[Record excerpts]

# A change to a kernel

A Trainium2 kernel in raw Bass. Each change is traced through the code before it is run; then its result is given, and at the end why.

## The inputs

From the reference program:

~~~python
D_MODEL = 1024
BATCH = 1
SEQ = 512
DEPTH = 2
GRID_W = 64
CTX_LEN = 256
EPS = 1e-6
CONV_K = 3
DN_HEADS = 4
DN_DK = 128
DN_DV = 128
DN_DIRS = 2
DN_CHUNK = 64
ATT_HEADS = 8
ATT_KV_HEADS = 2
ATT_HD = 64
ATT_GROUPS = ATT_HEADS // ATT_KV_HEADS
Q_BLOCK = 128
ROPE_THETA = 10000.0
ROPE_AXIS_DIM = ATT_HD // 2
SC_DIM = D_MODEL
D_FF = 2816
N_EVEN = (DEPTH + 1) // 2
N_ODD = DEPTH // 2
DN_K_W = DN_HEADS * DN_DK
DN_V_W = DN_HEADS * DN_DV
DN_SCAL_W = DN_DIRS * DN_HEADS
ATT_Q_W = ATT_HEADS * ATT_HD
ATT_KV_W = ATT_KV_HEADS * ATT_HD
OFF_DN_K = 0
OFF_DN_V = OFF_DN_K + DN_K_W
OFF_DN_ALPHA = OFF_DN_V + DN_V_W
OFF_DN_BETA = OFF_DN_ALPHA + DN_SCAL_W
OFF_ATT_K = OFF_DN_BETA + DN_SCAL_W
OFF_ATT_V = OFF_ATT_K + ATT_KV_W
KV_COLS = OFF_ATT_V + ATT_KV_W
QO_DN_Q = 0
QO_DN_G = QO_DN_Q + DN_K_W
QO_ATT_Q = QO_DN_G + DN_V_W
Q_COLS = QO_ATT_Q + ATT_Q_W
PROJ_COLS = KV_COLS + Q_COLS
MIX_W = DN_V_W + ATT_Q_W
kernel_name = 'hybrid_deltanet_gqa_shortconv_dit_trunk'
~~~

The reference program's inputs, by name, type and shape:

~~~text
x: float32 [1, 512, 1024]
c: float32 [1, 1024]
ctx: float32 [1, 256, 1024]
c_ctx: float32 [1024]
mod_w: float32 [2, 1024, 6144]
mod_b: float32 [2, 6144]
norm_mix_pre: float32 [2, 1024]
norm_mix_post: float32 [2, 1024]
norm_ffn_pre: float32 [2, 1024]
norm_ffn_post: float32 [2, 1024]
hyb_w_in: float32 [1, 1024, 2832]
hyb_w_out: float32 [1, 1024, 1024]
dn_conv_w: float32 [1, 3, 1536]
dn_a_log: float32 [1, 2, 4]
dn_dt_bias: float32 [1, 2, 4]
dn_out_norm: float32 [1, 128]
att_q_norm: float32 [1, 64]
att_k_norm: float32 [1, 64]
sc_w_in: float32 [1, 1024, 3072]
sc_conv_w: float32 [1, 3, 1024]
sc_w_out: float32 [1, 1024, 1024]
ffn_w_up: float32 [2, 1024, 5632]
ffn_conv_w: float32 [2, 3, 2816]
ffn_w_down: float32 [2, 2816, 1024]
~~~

[/Record excerpts]

◆ The problem: Copy verbatim, from the listing above, each line from the one containing "CTX_LEN = 256" down to the one containing "N_EVEN = (DEPTH + 1) // 2", inclusive.

◆ Written answer:
CTX_LEN = 256
EPS = 1e-6
CONV_K = 3
DN_HEADS = 4
DN_DK = 128
DN_DV = 128
DN_DIRS = 2
DN_CHUNK = 64
ATT_HEADS = 8
ATT_KV_HEADS = 2
ATT_HD = 64
ATT_GROUPS = ATT_HEADS // ATT_KV_HEADS
Q_BLOCK = 128
ROPE_THETA = 10000.0
ROPE_AXIS_DIM = ATT_HD // 2
SC_DIM = D_MODEL
D_FF = 2816
N_EVEN = (DEPTH + 1) // 2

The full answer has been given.